**WHAT IS NEEDED**
A word-for-word repeat of all the data is the goal.

**SUPPLIED DATA**
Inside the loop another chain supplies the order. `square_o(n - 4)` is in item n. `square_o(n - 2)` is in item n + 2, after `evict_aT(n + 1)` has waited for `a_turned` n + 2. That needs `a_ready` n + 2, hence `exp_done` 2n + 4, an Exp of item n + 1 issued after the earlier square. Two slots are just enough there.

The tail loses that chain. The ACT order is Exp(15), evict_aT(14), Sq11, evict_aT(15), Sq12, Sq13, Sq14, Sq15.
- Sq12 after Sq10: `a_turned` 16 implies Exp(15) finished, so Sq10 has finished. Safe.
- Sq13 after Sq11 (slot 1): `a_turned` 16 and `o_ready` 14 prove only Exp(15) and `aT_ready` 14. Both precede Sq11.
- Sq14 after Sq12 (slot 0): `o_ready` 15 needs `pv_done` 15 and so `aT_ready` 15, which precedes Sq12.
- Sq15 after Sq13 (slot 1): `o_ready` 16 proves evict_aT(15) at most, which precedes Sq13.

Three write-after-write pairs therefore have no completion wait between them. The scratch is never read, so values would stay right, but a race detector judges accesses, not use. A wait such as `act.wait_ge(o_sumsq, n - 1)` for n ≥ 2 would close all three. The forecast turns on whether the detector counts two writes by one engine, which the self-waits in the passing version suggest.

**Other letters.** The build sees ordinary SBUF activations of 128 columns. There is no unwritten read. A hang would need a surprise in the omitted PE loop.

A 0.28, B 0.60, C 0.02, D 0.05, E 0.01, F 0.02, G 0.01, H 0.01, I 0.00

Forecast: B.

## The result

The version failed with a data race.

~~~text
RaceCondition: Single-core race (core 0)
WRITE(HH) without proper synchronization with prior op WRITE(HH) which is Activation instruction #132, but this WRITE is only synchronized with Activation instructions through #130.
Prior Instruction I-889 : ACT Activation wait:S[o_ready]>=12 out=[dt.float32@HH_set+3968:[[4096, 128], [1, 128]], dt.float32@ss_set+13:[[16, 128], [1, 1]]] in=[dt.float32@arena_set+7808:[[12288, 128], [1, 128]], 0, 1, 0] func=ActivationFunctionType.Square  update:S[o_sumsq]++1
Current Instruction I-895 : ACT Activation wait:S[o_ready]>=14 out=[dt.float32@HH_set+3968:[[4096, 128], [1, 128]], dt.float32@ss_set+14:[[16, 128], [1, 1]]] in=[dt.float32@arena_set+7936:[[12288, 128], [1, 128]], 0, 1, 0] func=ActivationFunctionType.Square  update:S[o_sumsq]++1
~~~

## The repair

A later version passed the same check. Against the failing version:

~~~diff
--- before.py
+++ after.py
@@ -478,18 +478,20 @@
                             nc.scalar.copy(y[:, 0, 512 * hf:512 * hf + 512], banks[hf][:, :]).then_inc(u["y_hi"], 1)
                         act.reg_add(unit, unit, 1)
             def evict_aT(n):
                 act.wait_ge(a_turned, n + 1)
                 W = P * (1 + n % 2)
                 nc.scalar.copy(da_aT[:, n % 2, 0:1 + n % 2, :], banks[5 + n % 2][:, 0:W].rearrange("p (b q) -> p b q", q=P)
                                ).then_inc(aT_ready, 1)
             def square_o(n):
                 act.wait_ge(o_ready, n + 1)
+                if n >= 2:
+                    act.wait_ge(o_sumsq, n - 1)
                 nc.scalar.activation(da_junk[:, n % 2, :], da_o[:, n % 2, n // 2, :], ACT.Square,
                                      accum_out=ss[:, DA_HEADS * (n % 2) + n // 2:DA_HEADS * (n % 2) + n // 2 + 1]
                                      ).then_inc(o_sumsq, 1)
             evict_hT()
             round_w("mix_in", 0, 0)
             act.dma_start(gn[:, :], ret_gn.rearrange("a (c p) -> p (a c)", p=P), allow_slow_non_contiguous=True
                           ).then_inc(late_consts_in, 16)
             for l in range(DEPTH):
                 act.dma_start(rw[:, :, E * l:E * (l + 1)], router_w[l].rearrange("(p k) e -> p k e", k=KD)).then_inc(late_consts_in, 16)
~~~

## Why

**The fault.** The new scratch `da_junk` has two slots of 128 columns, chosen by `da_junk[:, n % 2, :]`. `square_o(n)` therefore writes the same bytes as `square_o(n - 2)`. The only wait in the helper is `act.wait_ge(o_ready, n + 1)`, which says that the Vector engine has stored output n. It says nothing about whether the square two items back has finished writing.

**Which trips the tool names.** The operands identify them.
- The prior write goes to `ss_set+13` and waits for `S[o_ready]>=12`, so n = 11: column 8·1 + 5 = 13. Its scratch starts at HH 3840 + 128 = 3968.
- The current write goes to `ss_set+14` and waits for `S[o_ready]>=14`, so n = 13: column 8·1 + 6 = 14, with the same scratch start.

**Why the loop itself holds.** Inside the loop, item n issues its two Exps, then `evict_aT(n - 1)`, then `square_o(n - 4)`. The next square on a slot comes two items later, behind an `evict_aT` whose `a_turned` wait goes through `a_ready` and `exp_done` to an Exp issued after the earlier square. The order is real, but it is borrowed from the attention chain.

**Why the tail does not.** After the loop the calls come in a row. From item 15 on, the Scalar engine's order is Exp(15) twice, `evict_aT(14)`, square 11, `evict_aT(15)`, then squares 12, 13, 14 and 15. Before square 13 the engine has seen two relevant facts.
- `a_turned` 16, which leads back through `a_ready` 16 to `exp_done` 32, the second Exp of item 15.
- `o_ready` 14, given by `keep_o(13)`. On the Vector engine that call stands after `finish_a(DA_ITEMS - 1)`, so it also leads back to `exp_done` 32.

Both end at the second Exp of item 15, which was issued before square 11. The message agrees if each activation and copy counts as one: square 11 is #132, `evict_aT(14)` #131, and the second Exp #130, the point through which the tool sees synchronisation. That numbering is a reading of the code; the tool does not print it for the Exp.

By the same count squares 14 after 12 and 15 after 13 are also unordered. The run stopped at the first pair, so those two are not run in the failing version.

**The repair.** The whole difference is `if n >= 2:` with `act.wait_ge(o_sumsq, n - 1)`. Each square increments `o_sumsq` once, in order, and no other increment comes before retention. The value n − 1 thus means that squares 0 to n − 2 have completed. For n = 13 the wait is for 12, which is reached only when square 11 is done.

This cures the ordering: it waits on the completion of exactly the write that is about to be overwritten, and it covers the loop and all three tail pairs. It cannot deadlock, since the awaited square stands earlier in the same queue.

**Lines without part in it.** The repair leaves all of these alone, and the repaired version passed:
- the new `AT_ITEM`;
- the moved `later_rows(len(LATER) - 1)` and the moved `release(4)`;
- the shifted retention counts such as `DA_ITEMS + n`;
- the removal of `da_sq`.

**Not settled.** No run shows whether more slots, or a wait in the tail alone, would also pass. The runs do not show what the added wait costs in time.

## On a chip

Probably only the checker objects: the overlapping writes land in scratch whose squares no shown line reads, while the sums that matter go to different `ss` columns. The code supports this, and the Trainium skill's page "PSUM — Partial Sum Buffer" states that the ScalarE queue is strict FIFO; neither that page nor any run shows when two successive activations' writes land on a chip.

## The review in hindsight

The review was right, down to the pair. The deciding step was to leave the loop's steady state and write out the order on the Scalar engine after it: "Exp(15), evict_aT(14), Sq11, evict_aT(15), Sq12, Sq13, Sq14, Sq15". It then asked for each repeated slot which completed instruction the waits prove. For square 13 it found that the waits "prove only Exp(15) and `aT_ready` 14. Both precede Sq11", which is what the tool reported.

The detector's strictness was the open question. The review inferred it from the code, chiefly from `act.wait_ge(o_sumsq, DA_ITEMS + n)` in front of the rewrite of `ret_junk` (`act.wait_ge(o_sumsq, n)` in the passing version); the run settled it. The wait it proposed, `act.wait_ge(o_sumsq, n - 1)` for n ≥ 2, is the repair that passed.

**WRITTEN RESPONSE**
Inside the loop another chain supplies the order. `square_o(n - 4)` is in item n. `square_o(n - 2)` is in item n + 2, after `evict_aT(n + 1)` has waited for `a_turned` n + 2. That needs `a_ready` n + 2, hence `exp_done` 2n + 4, an Exp of item n + 1 issued after the earlier square. Two slots are just enough there.

The tail loses that chain. The ACT order is Exp(15), evict_aT(14), Sq11, evict_aT(15), Sq12, Sq13, Sq14, Sq15.
- Sq12 after Sq10: `a_turned` 16 implies Exp(15) finished, so Sq10 has finished. Safe.
- Sq13 after Sq11 (slot 1): `a_turned` 16 and `o_ready` 14 prove only Exp(15) and `aT_ready` 14. Both precede Sq11.
- Sq14 after Sq12 (slot 0): `o_ready` 15 needs `pv_done` 15 and so `aT_ready` 15, which precedes Sq12.
- Sq15 after Sq13 (slot 1): `o_ready` 16 proves evict_aT(15) at most, which precedes Sq13.

Three write-after-write pairs therefore have no completion wait between them. The scratch is never read, so values would stay right, but a race detector judges accesses, not use. A wait such as `act.wait_ge(o_sumsq, n - 1)` for n ≥ 2 would close all three. The forecast turns on whether the detector counts two writes by one engine, which the self-waits in the passing version suggest.

**Other letters.** The build sees ordinary SBUF activations of 128 columns. There is no unwritten read. A hang would need a surprise in the omitted PE loop.

A 0.28, B 0.60, C 0.02, D 0.05, E 0.01, F 0.02, G 0.01, H 0.01, I 0.00

Forecast: B.

## The result

The version failed with a data race.

~~~text
RaceCondition: Single-core race (core 0)
WRITE(HH) without proper synchronization with prior op WRITE(HH) which is Activation instruction #132, but this WRITE is only synchronized with Activation instructions through #130.
Prior Instruction I-889 : ACT Activation wait:S[o_ready]>=12 out=[dt.float32@HH_set+3968:[[4096, 128], [1, 128]], dt.float32@ss_set+13:[[16, 128], [1, 1]]] in=[dt.float32@arena_set+7808:[[12288, 128], [1, 128]], 0, 1, 0] func=ActivationFunctionType.Square  update:S[o_sumsq]++1
Current Instruction I-895 : ACT Activation wait:S[o_ready]>=14 out=[dt.float32@HH_set+3968:[[4096, 128], [1, 128]], dt.float32@ss_set+14:[[16, 128], [1, 1]]] in=[dt.float32@arena_set+7936:[[12288, 128], [1, 128]], 0, 1, 0] func=ActivationFunctionType.Square  update:S[o_sumsq]++1
~~~

## The repair

A later version passed the same check. Against the failing version:

~~~diff
--- before.py
+++ after.py
@@ -478,18 +478,20 @@
                             nc.scalar.copy(y[:, 0, 512 * hf:512 * hf + 512], banks[hf][:, :]).then_inc(u["y_hi"], 1)
                         act.reg_add(unit, unit, 1)
             def evict_aT(n):
                 act.wait_ge(a_turned, n + 1)
                 W = P * (1 + n % 2)
                 nc.scalar.copy(da_aT[:, n % 2, 0:1 + n % 2, :], banks[5 + n % 2][:, 0:W].rearrange("p (b q) -> p b q", q=P)
                                ).then_inc(aT_ready, 1)
             def square_o(n):
                 act.wait_ge(o_ready, n + 1)
+                if n >= 2:
+                    act.wait_ge(o_sumsq, n - 1)
                 nc.scalar.activation(da_junk[:, n % 2, :], da_o[:, n % 2, n // 2, :], ACT.Square,
                                      accum_out=ss[:, DA_HEADS * (n % 2) + n // 2:DA_HEADS * (n % 2) + n // 2 + 1]
                                      ).then_inc(o_sumsq, 1)
             evict_hT()
             round_w("mix_in", 0, 0)
             act.dma_start(gn[:, :], ret_gn.rearrange("a (c p) -> p (a c)", p=P), allow_slow_non_contiguous=True
                           ).then_inc(late_consts_in, 16)
             for l in range(DEPTH):
                 act.dma_start(rw[:, :, E * l:E * (l + 1)], router_w[l].rearrange("(p k) e -> p k e", k=KD)).then_inc(late_consts_in, 16)
~~~

## Why

**The fault.** The new scratch `da_junk` has two slots of 128 columns, chosen by `da_junk[:, n % 2, :]`. `square_o(n)` therefore writes the same bytes as `square_o(n - 2)`. The only wait in the helper is `act.wait_ge(o_ready, n + 1)`, which says that the Vector engine has stored output n. It says nothing about whether the square two items back has finished writing.

**Which trips the tool names.** The operands identify them.
- The prior write goes to `ss_set+13` and waits for `S[o_ready]>=12`, so n = 11: column 8·1 + 5 = 13. Its scratch starts at HH 3840 + 128 = 3968.
- The current write goes to `ss_set+14` and waits for `S[o_ready]>=14`, so n = 13: column 8·1 + 6 = 14, with the same scratch start.

**Why the loop itself holds.** Inside the loop, item n issues its two Exps, then `evict_aT(n - 1)`, then `square_o(n - 4)`. The next square on a slot comes two items later, behind an `evict_aT` whose `a_turned` wait goes through `a_ready` and `exp_done` to an Exp issued after the earlier square. The order is real, but it is borrowed from the attention chain.

**Why the tail does not.** After the loop the calls come in a row. From item 15 on, the Scalar engine's order is Exp(15) twice, `evict_aT(14)`, square 11, `evict_aT(15)`, then squares 12, 13, 14 and 15. Before square 13 the engine has seen two relevant facts.
- `a_turned` 16, which leads back through `a_ready` 16 to `exp_done` 32, the second Exp of item 15.
- `o_ready` 14, given by `keep_o(13)`. On the Vector engine that call stands after `finish_a(DA_ITEMS - 1)`, so it also leads back to `exp_done` 32.

Both end at the second Exp of item 15, which was issued before square 11. The message agrees if each activation and copy counts as one: square 11 is #132, `evict_aT(14)` #131, and the second Exp #130, the point through which the tool sees synchronisation. That numbering is a reading of the code; the tool does not print it for the Exp.

By the same count squares 14 after 12 and 15 after 13 are also unordered. The run stopped at the first pair, so those two are not run in the failing version.

**The repair.** The whole difference is `if n >= 2:` with `act.wait_ge(o_sumsq, n - 1)`. Each square increments `o_sumsq` once, in order, and no other increment comes before retention. The value n − 1 thus means that squares 0 to n − 2 have completed. For n = 13 the wait is for 12, which is reached only when square 11 is done.

This cures the ordering: it waits on the completion of exactly the write that is about to be overwritten, and it covers the loop and all three tail pairs. It cannot deadlock, since the awaited square stands earlier in the same queue.

**Lines without part in it.** The repair leaves all of these alone, and the repaired version passed:
- the new `AT_ITEM`;
- the moved `later_rows(len(LATER) - 1)` and the moved `release(4)`;
- the shifted retention counts such as `DA_ITEMS + n`;
- the removal of `da_sq`.

**Not settled.** No run shows whether more slots, or a wait in the tail alone, would also pass. The runs do not show what the added wait costs in time.

## On a chip

Probably only the checker objects: the overlapping writes land in scratch whose squares no shown line reads, while the sums that matter go to different `ss` columns. The code supports this, and the Trainium skill's page "PSUM — Partial Sum Buffer" states that the ScalarE queue is strict FIFO; neither that page nor any run shows when two successive activations' writes land on a chip.

## The review in hindsight

The review was right, down to the pair. The deciding step was to leave the loop's steady state and write out the order on the Scalar engine after it: "Exp(15), evict_aT(14), Sq11, evict_aT(15), Sq12, Sq13, Sq14, Sq15". It then asked for each repeated slot which completed instruction the waits prove. For square 13 it found that the waits "prove only Exp(15) and `aT_ready` 14. Both precede Sq11", which is what the tool reported.

The detector's strictness was the open question. The review inferred it from the code, chiefly from `act.wait_ge(o_sumsq, DA_ITEMS + n)` in front of the rewrite of `ret_junk` (`act.wait_ge(o_sumsq, n)` in the passing version); the run settled it. The wait it proposed, `act.wait_ge(o_sumsq, n - 1)` for n ≥ 2, is the repair that passed.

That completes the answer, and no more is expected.